_WHAT YOU SHOULD DO_:
Here are the records. Write out exactly the lines between the one holding "nc, a = self.nc, self.a" and the one holding "list(range(4 * i, 4 * i + 4))", inclusive.

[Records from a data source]
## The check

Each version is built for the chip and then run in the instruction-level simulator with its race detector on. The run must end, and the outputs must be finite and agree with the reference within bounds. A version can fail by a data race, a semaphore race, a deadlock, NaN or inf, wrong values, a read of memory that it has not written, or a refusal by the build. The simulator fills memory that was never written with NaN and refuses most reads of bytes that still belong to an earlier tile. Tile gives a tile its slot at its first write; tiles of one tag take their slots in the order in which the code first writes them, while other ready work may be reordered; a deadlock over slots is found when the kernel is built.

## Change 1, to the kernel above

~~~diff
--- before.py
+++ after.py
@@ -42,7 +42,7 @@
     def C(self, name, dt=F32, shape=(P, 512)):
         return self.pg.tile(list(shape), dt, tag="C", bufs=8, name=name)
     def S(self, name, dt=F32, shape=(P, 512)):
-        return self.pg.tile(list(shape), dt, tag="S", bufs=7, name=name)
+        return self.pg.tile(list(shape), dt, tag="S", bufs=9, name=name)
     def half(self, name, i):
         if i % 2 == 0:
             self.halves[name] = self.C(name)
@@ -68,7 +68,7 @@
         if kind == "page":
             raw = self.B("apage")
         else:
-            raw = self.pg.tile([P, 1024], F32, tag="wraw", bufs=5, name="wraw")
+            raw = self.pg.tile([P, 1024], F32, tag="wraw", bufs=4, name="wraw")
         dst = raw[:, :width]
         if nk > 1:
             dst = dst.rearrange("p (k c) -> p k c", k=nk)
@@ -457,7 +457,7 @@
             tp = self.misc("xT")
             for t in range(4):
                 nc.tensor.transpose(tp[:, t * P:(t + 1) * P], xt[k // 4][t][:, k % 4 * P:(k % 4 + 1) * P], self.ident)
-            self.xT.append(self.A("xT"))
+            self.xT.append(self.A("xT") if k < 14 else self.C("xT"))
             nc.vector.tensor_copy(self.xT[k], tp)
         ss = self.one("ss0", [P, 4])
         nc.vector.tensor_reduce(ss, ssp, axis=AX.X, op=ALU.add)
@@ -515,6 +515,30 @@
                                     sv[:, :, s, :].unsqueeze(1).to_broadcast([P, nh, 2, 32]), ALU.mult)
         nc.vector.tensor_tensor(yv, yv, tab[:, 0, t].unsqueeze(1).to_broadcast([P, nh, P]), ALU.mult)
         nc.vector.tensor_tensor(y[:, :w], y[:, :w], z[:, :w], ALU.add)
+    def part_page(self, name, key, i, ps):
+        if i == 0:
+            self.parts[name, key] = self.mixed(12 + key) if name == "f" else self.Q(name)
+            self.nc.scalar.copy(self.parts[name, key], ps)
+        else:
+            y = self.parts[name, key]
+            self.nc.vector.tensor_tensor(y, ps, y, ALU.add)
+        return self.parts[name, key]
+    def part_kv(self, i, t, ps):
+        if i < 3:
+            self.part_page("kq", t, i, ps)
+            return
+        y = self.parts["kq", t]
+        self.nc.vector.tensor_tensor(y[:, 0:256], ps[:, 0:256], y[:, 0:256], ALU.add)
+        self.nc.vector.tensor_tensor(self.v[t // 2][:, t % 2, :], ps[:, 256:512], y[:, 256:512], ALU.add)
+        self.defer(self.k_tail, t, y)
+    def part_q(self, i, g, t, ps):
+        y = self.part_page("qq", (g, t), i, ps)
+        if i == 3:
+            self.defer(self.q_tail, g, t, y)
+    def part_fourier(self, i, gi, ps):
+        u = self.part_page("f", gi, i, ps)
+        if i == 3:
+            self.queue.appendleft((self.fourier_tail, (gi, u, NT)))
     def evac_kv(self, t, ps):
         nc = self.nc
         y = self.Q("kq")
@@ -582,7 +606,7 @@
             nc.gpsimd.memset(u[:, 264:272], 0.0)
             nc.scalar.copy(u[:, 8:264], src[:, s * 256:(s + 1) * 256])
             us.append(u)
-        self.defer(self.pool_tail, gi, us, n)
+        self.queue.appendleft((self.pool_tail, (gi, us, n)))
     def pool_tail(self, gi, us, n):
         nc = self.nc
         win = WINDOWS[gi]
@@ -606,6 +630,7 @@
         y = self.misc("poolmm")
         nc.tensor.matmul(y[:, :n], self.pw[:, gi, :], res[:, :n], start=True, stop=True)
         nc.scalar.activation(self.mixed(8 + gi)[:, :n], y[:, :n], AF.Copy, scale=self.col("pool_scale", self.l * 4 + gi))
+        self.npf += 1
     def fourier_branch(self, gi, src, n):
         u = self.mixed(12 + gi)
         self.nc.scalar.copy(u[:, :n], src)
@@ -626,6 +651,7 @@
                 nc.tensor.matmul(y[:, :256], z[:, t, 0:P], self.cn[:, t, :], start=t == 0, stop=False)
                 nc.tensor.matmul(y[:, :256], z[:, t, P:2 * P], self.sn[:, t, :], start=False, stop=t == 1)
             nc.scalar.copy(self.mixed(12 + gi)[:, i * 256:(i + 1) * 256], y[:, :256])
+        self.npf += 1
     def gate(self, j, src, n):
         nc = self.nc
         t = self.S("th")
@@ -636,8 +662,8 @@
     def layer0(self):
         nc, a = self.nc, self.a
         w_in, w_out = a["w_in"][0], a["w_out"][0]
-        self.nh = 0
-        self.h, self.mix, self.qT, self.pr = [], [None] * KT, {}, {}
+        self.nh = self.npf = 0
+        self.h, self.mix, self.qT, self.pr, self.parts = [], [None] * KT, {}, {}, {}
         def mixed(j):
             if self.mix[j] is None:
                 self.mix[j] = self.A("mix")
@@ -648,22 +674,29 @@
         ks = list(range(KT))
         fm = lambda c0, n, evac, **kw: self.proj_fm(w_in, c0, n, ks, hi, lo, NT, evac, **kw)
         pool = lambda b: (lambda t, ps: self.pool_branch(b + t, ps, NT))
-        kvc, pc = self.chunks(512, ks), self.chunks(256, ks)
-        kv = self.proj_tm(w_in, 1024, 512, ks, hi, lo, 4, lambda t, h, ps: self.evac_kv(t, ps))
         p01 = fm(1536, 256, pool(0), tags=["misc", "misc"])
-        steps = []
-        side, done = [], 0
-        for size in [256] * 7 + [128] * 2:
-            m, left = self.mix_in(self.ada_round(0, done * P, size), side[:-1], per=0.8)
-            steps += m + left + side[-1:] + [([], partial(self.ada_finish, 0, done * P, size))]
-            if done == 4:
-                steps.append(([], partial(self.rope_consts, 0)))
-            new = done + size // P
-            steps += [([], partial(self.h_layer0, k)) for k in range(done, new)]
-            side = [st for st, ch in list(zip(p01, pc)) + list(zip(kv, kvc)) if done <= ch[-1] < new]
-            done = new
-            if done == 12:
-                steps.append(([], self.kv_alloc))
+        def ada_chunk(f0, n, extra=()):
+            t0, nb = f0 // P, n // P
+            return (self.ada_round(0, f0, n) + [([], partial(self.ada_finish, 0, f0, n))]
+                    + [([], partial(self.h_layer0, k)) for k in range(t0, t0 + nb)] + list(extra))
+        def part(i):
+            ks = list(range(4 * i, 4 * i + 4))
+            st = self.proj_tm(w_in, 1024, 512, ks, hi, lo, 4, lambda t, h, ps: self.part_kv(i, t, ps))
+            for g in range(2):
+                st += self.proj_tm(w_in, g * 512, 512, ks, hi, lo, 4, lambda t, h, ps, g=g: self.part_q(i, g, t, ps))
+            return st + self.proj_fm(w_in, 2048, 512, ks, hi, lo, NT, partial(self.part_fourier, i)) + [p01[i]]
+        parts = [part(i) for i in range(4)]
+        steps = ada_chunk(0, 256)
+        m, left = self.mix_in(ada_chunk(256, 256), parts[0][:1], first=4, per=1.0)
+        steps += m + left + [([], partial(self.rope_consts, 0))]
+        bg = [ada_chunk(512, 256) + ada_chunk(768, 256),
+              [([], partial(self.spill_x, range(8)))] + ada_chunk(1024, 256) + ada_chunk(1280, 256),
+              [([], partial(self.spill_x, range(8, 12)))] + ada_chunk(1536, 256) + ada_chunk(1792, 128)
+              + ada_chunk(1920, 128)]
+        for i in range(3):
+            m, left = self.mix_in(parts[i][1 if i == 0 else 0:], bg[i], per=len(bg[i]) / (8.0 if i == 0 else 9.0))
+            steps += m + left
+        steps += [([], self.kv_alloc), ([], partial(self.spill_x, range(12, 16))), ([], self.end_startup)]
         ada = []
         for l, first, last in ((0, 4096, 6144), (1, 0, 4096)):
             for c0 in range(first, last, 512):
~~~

_RESPONSE TO THIS TASK_:
         nc, a = self.nc, self.a
         w_in, w_out = a["w_in"][0], a["w_out"][0]
-        self.nh = 0
-        self.h, self.mix, self.qT, self.pr = [], [None] * KT, {}, {}
+        self.nh = self.npf = 0
+        self.h, self.mix, self.qT, self.pr, self.parts = [], [None] * KT, {}, {}, {}
         def mixed(j):
             if self.mix[j] is None:
                 self.mix[j] = self.A("mix")
@@ -648,22 +674,29 @@
         ks = list(range(KT))
         fm = lambda c0, n, evac, **kw: self.proj_fm(w_in, c0, n, ks, hi, lo, NT, evac, **kw)
         pool = lambda b: (lambda t, ps: self.pool_branch(b + t, ps, NT))
-        kvc, pc = self.chunks(512, ks), self.chunks(256, ks)
-        kv = self.proj_tm(w_in, 1024, 512, ks, hi, lo, 4, lambda t, h, ps: self.evac_kv(t, ps))
         p01 = fm(1536, 256, pool(0), tags=["misc", "misc"])
-        steps = []
-        side, done = [], 0
-        for size in [256] * 7 + [128] * 2:
-            m, left = self.mix_in(self.ada_round(0, done * P, size), side[:-1], per=0.8)
-            steps += m + left + side[-1:] + [([], partial(self.ada_finish, 0, done * P, size))]
-            if done == 4:
-                steps.append(([], partial(self.rope_consts, 0)))
-            new = done + size // P
-            steps += [([], partial(self.h_layer0, k)) for k in range(done, new)]
-            side = [st for st, ch in list(zip(p01, pc)) + list(zip(kv, kvc)) if done <= ch[-1] < new]
-            done = new
-            if done == 12:
-                steps.append(([], self.kv_alloc))
+        def ada_chunk(f0, n, extra=()):
+            t0, nb = f0 // P, n // P
+            return (self.ada_round(0, f0, n) + [([], partial(self.ada_finish, 0, f0, n))]
+                    + [([], partial(self.h_layer0, k)) for k in range(t0, t0 + nb)] + list(extra))
+        def part(i):
+            ks = list(range(4 * i, 4 * i + 4))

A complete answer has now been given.